Data Block Start

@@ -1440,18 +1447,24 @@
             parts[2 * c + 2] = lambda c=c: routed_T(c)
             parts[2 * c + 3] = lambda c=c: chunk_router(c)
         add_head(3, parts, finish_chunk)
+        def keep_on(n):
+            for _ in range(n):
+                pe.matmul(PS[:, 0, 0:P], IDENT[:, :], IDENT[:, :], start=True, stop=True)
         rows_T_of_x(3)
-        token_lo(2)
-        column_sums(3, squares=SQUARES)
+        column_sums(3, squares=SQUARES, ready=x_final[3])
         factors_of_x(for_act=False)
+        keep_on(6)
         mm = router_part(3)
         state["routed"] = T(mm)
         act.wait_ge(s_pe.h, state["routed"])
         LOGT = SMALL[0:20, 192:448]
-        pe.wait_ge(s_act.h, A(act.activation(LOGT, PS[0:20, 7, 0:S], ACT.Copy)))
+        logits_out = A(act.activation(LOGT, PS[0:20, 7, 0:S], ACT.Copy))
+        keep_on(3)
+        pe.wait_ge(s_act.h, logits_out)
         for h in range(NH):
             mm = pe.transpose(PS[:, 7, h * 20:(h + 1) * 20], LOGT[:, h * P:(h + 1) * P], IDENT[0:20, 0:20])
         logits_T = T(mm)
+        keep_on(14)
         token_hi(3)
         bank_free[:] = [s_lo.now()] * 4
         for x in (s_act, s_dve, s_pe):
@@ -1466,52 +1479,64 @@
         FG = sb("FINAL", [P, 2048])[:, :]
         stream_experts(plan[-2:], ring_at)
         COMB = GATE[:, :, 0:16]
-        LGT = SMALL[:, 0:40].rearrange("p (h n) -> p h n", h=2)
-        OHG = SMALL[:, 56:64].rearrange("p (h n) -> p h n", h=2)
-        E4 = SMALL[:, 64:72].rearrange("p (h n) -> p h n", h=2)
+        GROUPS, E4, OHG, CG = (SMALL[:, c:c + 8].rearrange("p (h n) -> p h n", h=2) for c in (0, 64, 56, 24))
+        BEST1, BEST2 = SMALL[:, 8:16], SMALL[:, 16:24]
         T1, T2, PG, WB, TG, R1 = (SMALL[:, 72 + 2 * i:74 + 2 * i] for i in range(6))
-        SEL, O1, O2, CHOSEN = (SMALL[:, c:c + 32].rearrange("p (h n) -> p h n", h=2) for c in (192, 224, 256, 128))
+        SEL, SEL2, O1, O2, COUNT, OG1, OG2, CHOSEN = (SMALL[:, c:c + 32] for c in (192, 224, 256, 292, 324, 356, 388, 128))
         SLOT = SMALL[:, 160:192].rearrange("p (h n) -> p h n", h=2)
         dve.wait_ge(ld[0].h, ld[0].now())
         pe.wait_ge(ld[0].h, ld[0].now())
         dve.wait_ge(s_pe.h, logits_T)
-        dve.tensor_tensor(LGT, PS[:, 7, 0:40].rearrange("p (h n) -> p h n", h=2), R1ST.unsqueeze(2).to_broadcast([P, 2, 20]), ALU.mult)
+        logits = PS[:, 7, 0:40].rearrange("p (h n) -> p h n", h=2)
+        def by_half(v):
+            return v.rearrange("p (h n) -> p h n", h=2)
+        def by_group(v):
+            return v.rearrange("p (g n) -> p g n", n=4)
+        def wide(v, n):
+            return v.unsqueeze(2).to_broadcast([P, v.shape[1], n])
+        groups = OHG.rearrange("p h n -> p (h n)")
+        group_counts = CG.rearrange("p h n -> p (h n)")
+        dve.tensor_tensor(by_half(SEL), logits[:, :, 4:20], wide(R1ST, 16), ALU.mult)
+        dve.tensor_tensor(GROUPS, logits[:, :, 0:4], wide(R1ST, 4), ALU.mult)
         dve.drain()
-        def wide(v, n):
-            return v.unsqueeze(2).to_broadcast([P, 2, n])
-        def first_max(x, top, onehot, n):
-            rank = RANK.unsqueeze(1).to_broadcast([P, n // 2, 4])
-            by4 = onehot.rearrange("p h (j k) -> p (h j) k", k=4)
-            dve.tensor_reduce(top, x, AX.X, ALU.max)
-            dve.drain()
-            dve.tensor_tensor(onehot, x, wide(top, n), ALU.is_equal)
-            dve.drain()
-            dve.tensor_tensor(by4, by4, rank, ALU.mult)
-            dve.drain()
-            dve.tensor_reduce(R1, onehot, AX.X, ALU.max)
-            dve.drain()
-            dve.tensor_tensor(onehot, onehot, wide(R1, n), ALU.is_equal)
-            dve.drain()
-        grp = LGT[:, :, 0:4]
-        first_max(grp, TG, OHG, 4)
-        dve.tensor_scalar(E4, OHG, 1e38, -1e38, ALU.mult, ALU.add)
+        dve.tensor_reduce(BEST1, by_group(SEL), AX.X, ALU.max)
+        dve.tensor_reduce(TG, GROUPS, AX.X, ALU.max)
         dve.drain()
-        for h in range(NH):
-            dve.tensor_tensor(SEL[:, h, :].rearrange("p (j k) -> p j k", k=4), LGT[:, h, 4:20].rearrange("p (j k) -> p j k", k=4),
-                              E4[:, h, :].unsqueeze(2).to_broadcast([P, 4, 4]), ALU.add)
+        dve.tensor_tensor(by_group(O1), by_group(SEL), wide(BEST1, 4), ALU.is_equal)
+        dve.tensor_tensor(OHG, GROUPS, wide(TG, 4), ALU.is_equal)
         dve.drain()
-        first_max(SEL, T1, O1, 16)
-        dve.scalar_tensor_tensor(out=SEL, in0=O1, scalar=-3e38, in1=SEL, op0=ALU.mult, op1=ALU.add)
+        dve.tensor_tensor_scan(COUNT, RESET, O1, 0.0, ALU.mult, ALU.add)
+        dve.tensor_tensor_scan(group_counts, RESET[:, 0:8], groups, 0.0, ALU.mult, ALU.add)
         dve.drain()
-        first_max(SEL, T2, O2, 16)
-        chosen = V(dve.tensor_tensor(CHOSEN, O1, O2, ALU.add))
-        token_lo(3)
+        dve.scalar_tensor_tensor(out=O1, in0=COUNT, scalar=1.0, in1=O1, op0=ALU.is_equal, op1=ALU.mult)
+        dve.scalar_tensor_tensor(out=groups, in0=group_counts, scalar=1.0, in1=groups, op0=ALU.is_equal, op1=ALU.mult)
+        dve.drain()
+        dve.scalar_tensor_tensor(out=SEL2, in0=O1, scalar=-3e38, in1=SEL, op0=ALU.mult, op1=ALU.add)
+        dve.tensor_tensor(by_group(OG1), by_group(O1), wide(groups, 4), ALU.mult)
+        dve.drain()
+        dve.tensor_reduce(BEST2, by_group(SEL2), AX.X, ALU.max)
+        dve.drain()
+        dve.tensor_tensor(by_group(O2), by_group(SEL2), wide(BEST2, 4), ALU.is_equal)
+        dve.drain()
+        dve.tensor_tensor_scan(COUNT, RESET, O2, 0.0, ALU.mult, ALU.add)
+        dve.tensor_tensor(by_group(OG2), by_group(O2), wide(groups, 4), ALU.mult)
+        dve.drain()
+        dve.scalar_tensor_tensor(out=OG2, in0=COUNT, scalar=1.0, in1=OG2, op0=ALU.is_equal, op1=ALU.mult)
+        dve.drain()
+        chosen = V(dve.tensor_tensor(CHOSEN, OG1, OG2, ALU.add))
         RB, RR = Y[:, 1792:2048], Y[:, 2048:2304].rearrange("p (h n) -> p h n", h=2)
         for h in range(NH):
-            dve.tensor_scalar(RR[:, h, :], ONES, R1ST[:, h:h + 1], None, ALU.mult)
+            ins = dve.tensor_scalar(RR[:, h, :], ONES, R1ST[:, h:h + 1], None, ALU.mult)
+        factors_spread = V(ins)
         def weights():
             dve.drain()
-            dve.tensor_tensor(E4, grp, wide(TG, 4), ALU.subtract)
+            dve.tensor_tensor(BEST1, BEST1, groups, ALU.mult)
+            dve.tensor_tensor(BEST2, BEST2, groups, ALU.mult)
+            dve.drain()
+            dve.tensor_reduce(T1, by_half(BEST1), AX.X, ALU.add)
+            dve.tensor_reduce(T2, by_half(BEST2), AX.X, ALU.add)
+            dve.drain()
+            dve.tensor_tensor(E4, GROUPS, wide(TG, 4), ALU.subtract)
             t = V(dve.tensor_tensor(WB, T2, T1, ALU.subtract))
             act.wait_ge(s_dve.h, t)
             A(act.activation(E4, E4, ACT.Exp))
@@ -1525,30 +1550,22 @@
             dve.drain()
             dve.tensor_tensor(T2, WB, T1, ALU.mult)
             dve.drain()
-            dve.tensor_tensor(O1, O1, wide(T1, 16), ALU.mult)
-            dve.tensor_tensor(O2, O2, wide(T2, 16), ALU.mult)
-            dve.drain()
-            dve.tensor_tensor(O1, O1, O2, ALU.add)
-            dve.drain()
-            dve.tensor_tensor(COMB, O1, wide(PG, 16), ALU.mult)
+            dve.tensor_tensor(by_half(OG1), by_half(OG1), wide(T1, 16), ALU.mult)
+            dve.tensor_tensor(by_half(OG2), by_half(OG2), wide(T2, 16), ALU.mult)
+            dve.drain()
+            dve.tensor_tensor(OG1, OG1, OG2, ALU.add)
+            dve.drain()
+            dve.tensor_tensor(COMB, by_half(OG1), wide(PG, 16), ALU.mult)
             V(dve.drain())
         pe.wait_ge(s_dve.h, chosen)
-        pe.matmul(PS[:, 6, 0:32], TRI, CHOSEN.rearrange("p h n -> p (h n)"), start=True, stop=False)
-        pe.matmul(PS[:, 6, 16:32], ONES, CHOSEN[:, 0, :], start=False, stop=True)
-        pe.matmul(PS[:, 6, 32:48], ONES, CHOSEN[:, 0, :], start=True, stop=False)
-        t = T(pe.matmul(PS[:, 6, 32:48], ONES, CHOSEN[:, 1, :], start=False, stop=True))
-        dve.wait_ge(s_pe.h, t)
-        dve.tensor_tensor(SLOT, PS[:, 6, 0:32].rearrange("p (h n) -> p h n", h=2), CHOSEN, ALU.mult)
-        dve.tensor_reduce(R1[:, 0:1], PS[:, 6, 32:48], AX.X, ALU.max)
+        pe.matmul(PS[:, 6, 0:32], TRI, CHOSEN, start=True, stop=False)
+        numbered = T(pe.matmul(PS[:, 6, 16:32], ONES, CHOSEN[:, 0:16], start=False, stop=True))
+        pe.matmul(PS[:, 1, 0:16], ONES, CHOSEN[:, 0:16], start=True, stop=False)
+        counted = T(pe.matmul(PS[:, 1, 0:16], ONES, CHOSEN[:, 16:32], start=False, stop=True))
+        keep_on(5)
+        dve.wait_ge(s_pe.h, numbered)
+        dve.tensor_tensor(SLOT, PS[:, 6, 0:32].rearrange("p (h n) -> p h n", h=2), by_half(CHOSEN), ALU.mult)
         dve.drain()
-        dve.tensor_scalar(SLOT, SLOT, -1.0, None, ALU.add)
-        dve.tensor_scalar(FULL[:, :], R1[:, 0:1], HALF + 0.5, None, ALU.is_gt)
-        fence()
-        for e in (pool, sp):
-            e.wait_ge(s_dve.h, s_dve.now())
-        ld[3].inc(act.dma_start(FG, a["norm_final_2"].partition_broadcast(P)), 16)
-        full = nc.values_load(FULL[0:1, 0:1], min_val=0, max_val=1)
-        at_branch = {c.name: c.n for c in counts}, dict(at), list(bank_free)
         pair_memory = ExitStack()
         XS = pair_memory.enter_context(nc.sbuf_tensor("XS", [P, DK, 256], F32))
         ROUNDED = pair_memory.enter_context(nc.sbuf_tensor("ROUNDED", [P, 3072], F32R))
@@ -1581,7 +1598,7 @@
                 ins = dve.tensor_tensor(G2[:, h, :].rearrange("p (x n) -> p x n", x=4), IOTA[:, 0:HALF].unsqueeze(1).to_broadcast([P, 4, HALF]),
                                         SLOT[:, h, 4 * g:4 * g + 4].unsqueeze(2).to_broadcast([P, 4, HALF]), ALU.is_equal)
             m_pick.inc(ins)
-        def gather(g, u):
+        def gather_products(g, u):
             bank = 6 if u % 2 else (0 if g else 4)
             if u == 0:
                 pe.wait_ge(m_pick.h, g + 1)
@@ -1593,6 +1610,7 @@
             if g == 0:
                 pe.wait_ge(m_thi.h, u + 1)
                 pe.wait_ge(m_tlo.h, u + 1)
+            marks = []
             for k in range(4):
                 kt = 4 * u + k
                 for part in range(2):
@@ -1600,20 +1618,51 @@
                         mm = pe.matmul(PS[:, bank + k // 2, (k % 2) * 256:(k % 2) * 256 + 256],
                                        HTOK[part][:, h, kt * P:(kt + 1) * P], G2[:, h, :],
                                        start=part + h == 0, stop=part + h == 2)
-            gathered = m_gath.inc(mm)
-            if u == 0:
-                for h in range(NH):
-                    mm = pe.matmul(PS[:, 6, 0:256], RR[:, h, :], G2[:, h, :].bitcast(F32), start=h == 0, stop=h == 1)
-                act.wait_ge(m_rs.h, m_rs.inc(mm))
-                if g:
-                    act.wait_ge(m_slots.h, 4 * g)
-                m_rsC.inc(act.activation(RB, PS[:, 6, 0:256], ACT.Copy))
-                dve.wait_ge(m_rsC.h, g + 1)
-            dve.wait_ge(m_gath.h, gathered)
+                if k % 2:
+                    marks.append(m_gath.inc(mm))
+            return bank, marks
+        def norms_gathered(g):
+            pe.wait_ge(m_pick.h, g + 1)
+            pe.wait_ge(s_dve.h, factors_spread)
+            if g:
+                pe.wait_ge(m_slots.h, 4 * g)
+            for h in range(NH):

Data Block End
Data Block Start

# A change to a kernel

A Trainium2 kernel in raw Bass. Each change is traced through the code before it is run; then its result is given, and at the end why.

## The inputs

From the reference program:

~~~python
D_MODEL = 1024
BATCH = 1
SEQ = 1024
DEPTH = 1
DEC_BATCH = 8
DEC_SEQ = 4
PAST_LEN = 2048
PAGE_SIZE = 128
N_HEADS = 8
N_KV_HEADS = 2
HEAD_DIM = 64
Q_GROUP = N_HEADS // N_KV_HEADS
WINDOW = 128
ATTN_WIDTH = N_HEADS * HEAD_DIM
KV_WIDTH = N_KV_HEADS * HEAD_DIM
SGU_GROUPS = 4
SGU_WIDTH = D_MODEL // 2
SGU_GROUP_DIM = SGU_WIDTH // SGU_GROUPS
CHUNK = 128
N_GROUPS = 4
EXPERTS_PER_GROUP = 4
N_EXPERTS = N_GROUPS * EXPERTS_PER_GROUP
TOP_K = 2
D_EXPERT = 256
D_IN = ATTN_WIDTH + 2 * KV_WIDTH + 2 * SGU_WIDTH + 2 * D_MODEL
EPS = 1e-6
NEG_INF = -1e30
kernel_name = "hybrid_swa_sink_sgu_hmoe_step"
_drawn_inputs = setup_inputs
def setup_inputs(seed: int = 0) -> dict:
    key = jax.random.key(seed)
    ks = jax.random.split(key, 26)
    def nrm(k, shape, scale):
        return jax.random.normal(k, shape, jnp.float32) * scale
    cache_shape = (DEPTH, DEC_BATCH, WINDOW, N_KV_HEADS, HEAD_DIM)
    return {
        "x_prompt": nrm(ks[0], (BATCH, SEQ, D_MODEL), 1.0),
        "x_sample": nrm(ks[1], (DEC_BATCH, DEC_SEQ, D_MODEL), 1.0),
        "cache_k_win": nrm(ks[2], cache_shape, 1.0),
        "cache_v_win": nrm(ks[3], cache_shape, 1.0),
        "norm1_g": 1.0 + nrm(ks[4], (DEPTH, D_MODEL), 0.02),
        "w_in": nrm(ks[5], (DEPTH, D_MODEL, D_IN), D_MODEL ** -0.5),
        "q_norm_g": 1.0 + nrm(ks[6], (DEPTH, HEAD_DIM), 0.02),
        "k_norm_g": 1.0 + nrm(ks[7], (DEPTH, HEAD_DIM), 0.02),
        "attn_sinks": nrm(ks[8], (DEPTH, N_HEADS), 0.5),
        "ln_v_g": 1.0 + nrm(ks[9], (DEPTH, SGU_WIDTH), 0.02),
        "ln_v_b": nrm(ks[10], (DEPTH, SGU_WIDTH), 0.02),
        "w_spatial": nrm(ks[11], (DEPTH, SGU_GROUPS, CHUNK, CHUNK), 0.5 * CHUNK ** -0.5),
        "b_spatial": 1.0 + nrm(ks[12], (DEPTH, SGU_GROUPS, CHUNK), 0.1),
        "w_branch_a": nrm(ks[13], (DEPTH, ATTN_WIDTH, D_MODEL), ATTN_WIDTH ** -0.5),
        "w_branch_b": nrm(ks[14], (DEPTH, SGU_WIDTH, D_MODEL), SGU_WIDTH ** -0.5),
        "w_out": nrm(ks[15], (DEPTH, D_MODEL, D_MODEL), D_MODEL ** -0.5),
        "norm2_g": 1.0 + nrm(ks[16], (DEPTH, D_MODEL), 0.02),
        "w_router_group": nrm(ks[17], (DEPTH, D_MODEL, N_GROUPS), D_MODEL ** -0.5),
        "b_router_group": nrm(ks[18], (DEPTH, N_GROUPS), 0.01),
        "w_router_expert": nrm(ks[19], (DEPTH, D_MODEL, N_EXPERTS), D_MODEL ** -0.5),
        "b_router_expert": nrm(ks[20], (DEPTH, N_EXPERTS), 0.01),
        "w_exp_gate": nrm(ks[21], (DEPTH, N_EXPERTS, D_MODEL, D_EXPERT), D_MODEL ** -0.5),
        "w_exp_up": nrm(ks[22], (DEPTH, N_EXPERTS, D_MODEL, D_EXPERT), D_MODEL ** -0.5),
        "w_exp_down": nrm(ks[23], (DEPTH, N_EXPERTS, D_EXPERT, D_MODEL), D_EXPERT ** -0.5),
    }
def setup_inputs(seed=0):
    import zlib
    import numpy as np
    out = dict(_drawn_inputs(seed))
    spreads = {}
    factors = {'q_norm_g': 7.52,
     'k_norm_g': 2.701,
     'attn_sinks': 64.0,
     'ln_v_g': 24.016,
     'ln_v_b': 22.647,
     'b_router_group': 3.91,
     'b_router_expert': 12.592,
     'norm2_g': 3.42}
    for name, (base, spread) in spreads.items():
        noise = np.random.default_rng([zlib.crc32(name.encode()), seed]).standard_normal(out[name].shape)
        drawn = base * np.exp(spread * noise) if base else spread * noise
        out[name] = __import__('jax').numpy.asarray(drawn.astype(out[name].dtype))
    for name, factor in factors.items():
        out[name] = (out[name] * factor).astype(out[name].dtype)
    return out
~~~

Data Block End
Data Block Start

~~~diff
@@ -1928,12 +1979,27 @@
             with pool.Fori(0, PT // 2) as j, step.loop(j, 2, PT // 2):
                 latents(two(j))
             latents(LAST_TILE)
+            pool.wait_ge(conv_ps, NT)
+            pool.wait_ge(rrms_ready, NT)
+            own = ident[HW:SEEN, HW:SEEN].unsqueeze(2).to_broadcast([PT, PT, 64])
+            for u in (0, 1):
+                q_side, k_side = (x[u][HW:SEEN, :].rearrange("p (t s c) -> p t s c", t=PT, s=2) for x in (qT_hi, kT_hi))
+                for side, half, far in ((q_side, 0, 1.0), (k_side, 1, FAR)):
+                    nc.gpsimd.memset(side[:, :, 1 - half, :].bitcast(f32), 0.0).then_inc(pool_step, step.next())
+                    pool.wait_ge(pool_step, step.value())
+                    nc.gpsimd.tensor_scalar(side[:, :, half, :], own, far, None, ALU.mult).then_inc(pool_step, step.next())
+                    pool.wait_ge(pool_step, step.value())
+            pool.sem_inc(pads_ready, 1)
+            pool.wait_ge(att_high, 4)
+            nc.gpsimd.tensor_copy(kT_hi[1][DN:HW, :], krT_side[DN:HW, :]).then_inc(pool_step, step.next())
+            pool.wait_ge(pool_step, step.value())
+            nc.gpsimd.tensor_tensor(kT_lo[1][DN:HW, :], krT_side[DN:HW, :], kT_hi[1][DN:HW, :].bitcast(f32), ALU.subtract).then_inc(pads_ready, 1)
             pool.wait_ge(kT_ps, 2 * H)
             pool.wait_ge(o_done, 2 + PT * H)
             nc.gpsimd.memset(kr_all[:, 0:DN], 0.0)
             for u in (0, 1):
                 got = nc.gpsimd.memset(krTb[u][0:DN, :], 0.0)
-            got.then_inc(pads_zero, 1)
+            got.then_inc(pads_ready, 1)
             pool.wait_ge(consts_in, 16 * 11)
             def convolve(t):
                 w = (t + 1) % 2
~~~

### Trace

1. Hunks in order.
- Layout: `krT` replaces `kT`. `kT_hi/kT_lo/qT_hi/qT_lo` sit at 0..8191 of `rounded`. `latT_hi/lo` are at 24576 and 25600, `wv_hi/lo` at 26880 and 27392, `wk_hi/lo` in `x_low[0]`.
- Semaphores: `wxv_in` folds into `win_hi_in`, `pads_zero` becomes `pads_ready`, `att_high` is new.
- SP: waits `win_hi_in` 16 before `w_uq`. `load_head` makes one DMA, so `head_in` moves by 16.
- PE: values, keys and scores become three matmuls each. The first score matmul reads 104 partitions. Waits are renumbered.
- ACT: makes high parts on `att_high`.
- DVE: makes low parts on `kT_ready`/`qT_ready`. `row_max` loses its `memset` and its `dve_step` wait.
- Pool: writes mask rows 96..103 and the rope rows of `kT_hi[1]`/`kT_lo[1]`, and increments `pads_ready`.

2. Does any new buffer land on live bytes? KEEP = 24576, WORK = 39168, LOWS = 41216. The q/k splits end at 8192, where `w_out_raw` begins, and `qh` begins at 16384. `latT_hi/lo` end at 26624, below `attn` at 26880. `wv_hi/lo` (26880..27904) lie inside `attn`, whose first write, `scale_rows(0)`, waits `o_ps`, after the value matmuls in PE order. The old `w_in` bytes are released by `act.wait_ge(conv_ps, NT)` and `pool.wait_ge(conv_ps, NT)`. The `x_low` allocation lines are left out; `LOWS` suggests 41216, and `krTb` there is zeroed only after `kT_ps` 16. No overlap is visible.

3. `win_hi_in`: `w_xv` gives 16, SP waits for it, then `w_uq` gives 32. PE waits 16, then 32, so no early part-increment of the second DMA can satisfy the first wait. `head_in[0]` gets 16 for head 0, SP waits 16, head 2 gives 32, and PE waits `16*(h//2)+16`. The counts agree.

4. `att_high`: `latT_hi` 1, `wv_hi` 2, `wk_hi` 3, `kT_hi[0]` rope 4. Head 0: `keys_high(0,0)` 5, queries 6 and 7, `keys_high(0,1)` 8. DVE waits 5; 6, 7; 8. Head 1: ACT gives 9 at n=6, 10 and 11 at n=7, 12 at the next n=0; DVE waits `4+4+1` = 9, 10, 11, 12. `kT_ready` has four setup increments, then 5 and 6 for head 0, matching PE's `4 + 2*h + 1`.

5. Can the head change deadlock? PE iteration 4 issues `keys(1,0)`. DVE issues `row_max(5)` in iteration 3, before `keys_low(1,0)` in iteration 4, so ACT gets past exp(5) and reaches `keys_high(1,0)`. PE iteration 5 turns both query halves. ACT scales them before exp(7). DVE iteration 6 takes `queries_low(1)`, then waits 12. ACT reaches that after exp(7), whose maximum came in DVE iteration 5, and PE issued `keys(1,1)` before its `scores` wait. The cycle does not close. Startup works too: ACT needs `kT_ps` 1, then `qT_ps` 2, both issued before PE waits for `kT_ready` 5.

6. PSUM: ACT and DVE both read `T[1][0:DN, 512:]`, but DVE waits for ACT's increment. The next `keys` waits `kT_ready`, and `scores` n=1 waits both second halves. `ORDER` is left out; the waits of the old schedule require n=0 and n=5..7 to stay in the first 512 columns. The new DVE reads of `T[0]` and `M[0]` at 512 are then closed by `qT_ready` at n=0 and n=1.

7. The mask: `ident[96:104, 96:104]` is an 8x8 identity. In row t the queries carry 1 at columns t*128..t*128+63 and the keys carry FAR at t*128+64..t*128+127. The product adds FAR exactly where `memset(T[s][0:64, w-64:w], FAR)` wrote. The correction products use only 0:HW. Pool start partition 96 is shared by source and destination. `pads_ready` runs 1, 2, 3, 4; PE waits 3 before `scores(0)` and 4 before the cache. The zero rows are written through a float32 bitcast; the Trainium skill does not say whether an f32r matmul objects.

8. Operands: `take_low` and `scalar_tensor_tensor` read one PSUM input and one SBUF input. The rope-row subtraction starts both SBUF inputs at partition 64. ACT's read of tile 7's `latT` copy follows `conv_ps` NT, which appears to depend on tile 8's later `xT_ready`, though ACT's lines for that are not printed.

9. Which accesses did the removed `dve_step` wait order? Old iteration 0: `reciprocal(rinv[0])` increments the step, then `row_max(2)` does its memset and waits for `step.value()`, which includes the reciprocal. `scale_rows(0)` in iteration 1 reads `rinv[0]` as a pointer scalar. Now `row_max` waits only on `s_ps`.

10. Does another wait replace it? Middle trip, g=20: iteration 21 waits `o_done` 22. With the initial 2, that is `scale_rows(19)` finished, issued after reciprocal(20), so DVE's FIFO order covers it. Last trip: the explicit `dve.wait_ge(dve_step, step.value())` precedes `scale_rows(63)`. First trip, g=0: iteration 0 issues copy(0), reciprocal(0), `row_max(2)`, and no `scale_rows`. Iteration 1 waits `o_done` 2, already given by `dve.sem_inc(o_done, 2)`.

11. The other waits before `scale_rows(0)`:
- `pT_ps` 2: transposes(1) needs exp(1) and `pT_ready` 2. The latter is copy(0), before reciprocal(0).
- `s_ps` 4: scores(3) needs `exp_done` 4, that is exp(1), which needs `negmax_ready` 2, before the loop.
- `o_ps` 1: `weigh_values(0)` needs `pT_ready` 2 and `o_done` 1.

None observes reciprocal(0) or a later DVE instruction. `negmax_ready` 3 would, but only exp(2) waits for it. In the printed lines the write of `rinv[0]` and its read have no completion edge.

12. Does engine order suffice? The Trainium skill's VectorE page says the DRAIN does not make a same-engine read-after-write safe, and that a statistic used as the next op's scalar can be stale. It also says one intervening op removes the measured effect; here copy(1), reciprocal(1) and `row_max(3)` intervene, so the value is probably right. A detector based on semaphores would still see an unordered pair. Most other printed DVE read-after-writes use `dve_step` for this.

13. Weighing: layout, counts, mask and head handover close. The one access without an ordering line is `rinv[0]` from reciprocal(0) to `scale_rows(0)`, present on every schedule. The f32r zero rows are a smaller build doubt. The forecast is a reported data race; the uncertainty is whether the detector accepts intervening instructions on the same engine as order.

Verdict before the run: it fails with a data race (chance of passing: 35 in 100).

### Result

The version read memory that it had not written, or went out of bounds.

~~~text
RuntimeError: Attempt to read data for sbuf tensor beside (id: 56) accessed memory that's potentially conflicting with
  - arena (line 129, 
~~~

Data Block End

__Work item__: Extract each line holding the word "PSUM" from the records.

__Result__:
6. PSUM: ACT and DVE both read `T[1][0:DN, 512:]`, but DVE waits for ACT's increment. The next `keys` waits `kT_ready`, and `scores` n=1 waits both second halves. `ORDER` is left out; the waits of the old schedule require n=0 and n=5..7 to stay in the first 512 columns. The new DVE reads of `T[0]` and `M[0]` at 512 are then closed by `qT_ready` at n=0 and n=1.
8. Operands: `take_low` and `scalar_tensor_tensor` read one PSUM input and one SBUF input. The rope-row subtraction starts both SBUF inputs at partition 64. ACT's read of tile 7's `latT` copy follows `conv_ps` NT, which appears to depend on tile 8's later `xT_ready`, though ACT's lines for that are not printed.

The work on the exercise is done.